__Exercise material__
[Start of Attachment]

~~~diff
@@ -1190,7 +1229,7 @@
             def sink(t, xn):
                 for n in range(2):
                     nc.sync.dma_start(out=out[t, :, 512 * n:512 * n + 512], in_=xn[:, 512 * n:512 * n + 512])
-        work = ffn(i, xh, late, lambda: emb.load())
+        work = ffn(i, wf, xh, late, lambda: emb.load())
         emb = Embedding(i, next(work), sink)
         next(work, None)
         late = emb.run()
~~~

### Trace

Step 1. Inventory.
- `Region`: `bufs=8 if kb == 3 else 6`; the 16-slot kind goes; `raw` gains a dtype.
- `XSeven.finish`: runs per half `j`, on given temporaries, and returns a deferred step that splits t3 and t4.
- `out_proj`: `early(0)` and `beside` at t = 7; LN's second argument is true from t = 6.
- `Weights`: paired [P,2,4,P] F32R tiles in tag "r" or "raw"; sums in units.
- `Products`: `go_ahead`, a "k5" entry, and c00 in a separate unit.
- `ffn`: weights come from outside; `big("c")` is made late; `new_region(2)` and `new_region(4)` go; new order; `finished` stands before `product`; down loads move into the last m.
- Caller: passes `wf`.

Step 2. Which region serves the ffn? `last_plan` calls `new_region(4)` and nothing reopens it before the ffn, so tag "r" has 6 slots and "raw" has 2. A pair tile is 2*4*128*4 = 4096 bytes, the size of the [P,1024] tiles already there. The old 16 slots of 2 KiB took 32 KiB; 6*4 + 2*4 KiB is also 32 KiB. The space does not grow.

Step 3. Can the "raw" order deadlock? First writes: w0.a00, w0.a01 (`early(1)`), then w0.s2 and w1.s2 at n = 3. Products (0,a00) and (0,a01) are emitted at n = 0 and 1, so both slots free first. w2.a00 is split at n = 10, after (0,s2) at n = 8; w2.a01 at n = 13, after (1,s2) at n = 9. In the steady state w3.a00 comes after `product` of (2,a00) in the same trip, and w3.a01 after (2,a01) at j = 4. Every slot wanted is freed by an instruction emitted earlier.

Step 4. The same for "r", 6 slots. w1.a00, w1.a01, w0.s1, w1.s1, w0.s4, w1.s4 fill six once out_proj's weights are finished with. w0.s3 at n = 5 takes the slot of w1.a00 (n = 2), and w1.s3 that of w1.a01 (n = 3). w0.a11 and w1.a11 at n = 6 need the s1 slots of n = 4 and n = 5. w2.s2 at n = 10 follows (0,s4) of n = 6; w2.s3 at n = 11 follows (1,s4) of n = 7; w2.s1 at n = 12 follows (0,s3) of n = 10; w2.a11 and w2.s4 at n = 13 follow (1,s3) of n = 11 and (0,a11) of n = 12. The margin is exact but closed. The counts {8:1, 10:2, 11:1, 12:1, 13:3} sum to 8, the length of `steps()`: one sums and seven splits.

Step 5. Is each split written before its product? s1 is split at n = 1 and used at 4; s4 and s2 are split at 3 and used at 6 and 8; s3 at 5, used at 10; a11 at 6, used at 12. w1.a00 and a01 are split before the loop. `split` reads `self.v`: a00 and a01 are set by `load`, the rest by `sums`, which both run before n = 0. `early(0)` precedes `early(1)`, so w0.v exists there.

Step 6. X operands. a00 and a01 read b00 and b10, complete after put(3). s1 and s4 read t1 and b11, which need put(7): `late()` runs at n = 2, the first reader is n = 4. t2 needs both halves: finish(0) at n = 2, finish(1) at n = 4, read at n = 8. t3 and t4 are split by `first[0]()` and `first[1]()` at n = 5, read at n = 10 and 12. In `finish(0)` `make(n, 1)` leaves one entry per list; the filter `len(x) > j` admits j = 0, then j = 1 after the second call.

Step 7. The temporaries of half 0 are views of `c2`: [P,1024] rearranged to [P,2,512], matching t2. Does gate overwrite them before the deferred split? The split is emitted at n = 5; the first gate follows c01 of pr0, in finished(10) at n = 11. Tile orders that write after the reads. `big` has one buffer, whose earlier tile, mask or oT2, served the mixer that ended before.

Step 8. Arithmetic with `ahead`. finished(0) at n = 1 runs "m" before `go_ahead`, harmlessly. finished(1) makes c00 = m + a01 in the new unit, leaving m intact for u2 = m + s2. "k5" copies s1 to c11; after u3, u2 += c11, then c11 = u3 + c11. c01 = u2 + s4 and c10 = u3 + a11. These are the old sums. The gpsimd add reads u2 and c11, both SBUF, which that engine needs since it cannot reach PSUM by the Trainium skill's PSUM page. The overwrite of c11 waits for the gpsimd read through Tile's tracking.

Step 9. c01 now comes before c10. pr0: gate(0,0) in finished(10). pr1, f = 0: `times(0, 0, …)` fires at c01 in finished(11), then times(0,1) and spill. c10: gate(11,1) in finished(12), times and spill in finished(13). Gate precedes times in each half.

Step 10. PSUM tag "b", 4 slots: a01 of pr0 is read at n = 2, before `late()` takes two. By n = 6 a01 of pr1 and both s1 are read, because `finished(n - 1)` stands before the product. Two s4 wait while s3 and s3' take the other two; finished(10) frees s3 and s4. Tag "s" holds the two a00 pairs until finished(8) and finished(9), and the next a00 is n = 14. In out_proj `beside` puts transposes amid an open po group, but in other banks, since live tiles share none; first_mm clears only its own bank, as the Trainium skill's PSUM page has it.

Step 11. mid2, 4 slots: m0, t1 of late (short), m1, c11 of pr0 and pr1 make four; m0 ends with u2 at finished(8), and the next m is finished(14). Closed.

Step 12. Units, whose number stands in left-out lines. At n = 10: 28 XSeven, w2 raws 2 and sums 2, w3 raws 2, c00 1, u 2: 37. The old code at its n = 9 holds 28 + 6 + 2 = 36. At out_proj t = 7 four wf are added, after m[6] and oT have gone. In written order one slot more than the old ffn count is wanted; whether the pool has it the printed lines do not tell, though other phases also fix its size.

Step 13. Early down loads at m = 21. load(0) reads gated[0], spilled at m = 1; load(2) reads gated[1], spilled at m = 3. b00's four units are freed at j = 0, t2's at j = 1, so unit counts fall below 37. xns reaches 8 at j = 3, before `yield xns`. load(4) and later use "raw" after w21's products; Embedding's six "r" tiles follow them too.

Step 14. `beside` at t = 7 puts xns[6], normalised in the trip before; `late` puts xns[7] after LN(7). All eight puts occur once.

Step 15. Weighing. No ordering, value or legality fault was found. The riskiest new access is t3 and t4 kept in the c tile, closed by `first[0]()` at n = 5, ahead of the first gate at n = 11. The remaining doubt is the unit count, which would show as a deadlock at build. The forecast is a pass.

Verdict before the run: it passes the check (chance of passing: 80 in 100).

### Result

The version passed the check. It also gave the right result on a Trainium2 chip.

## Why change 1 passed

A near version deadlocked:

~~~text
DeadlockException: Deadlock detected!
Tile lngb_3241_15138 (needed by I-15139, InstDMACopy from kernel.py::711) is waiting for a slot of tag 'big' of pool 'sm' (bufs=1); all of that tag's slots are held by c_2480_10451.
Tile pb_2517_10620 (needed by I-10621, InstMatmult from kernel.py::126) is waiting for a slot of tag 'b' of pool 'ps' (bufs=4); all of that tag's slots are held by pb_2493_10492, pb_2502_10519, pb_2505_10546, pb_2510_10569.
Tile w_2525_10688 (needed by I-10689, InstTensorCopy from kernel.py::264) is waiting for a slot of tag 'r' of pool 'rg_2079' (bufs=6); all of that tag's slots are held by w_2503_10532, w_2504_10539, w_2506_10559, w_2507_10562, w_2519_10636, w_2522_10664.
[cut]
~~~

[End of Attachment]

__What is being asked__
When copying the data above, keep every line exactly as written.

__Expected answer__
~~~diff
@@ -1190,7 +1229,7 @@
             def sink(t, xn):
                 for n in range(2):
                     nc.sync.dma_start(out=out[t, :, 512 * n:512 * n + 512], in_=xn[:, 512 * n:512 * n + 512])
-        work = ffn(i, xh, late, lambda: emb.load())
+        work = ffn(i, wf, xh, late, lambda: emb.load())
         emb = Embedding(i, next(work), sink)
         next(work, None)
         late = emb.run()
~~~

### Trace

Step 1. Inventory.
- `Region`: `bufs=8 if kb == 3 else 6`; the 16-slot kind goes; `raw` gains a dtype.
- `XSeven.finish`: runs per half `j`, on given temporaries, and returns a deferred step that splits t3 and t4.
- `out_proj`: `early(0)` and `beside` at t = 7; LN's second argument is true from t = 6.
- `Weights`: paired [P,2,4,P] F32R tiles in tag "r" or "raw"; sums in units.
- `Products`: `go_ahead`, a "k5" entry, and c00 in a separate unit.
- `ffn`: weights come from outside; `big("c")` is made late; `new_region(2)` and `new_region(4)` go; new order; `finished` stands before `product`; down loads move into the last m.
- Caller: passes `wf`.

Step 2. Which region serves the ffn? `last_plan` calls `new_region(4)` and nothing reopens it before the ffn, so tag "r" has 6 slots and "raw" has 2. A pair tile is 2*4*128*4 = 4096 bytes, the size of the [P,1024] tiles already there. The old 16 slots of 2 KiB took 32 KiB; 6*4 + 2*4 KiB is also 32 KiB. The space does not grow.

Step 3. Can the "raw" order deadlock? First writes: w0.a00, w0.a01 (`early(1)`), then w0.s2 and w1.s2 at n = 3. Products (0,a00) and (0,a01) are emitted at n = 0 and 1, so both slots free first. w2.a00 is split at n = 10, after (0,s2) at n = 8; w2.a01 at n = 13, after (1,s2) at n = 9. In the steady state w3.a00 comes after `product` of (2,a00) in the same trip, and w3.a01 after (2,a01) at j = 4. Every slot wanted is freed by an instruction emitted earlier.

Step 4. The same for "r", 6 slots. w1.a00, w1.a01, w0.s1, w1.s1, w0.s4, w1.s4 fill six once out_proj's weights are finished with. w0.s3 at n = 5 takes the slot of w1.a00 (n = 2), and w1.s3 that of w1.a01 (n = 3). w0.a11 and w1.a11 at n = 6 need the s1 slots of n = 4 and n = 5. w2.s2 at n = 10 follows (0,s4) of n = 6; w2.s3 at n = 11 follows (1,s4) of n = 7; w2.s1 at n = 12 follows (0,s3) of n = 10; w2.a11 and w2.s4 at n = 13 follow (1,s3) of n = 11 and (0,a11) of n = 12. The margin is exact but closed. The counts {8:1, 10:2, 11:1, 12:1, 13:3} sum to 8, the length of `steps()`: one sums and seven splits.

Step 5. Is each split written before its product? s1 is split at n = 1 and used at 4; s4 and s2 are split at 3 and used at 6 and 8; s3 at 5, used at 10; a11 at 6, used at 12. w1.a00 and a01 are split before the loop. `split` reads `self.v`: a00 and a01 are set by `load`, the rest by `sums`, which both run before n = 0. `early(0)` precedes `early(1)`, so w0.v exists there.

Step 6. X operands. a00 and a01 read b00 and b10, complete after put(3). s1 and s4 read t1 and b11, which need put(7): `late()` runs at n = 2, the first reader is n = 4. t2 needs both halves: finish(0) at n = 2, finish(1) at n = 4, read at n = 8. t3 and t4 are split by `first[0]()` and `first[1]()` at n = 5, read at n = 10 and 12. In `finish(0)` `make(n, 1)` leaves one entry per list; the filter `len(x) > j` admits j = 0, then j = 1 after the second call.

Step 7. The temporaries of half 0 are views of `c2`: [P,1024] rearranged to [P,2,512], matching t2. Does gate overwrite them before the deferred split? The split is emitted at n = 5; the first gate follows c01 of pr0, in finished(10) at n = 11. Tile orders that write after the reads. `big` has one buffer, whose earlier tile, mask or oT2, served the mixer that ended before.

Step 8. Arithmetic with `ahead`. finished(0) at n = 1 runs "m" before `go_ahead`, harmlessly. finished(1) makes c00 = m + a01 in the new unit, leaving m intact for u2 = m + s2. "k5" copies s1 to c11; after u3, u2 += c11, then c11 = u3 + c11. c01 = u2 + s4 and c10 = u3 + a11. These are the old sums. The gpsimd add reads u2 and c11, both SBUF, which that engine needs since it cannot reach PSUM by the Trainium skill's PSUM page. The overwrite of c11 waits for the gpsimd read through Tile's tracking.

Step 9. c01 now comes before c10. pr0: gate(0,0) in finished(10). pr1, f = 0: `times(0, 0, …)` fires at c01 in finished(11), then times(0,1) and spill. c10: gate(11,1) in finished(12), times and spill in finished(13). Gate precedes times in each half.

Step 10. PSUM tag "b", 4 slots: a01 of pr0 is read at n = 2, before `late()` takes two. By n = 6 a01 of pr1 and both s1 are read, because `finished(n - 1)` stands before the product. Two s4 wait while s3 and s3' take the other two; finished(10) frees s3 and s4. Tag "s" holds the two a00 pairs until finished(8) and finished(9), and the next a00 is n = 14. In out_proj `beside` puts transposes amid an open po group, but in other banks, since live tiles share none; first_mm clears only its own bank, as the Trainium skill's PSUM page has it.

Step 11. mid2, 4 slots: m0, t1 of late (short), m1, c11 of pr0 and pr1 make four; m0 ends with u2 at finished(8), and the next m is finished(14). Closed.

Step 12. Units, whose number stands in left-out lines. At n = 10: 28 XSeven, w2 raws 2 and sums 2, w3 raws 2, c00 1, u 2: 37. The old code at its n = 9 holds 28 + 6 + 2 = 36. At out_proj t = 7 four wf are added, after m[6] and oT have gone. In written order one slot more than the old ffn count is wanted; whether the pool has it the printed lines do not tell, though other phases also fix its size.

Step 13. Early down loads at m = 21. load(0) reads gated[0], spilled at m = 1; load(2) reads gated[1], spilled at m = 3. b00's four units are freed at j = 0, t2's at j = 1, so unit counts fall below 37. xns reaches 8 at j = 3, before `yield xns`. load(4) and later use "raw" after w21's products; Embedding's six "r" tiles follow them too.

Step 14. `beside` at t = 7 puts xns[6], normalised in the trip before; `late` puts xns[7] after LN(7). All eight puts occur once.

Step 15. Weighing. No ordering, value or legality fault was found. The riskiest new access is t3 and t4 kept in the c tile, closed by `first[0]()` at n = 5, ahead of the first gate at n = 11. The remaining doubt is the unit count, which would show as a deadlock at build. The forecast is a pass.

Verdict before the run: it passes the check (chance of passing: 80 in 100).

### Result

The version passed the check. It also gave the right result on a Trainium2 chip.

## Why change 1 passed

A near version deadlocked:

~~~text
DeadlockException: Deadlock detected!
Tile lngb_3241_15138 (needed by I-15139, InstDMACopy from kernel.py::711) is waiting for a slot of tag 'big' of pool 'sm' (bufs=1); all of that tag's slots are held by c_2480_10451.
Tile pb_2517_10620 (needed by I-10621, InstMatmult from kernel.py::126) is waiting for a slot of tag 'b' of pool 'ps' (bufs=4); all of that tag's slots are held by pb_2493_10492, pb_2502_10519, pb_2505_10546, pb_2510_10569.
Tile w_2525_10688 (needed by I-10689, InstTensorCopy from kernel.py::264) is waiting for a slot of tag 'r' of pool 'rg_2079' (bufs=6); all of that tag's slots are held by w_2503_10532, w_2504_10539, w_2506_10559, w_2507_10562, w_2519_10636, w_2522_10664.
[cut]
~~~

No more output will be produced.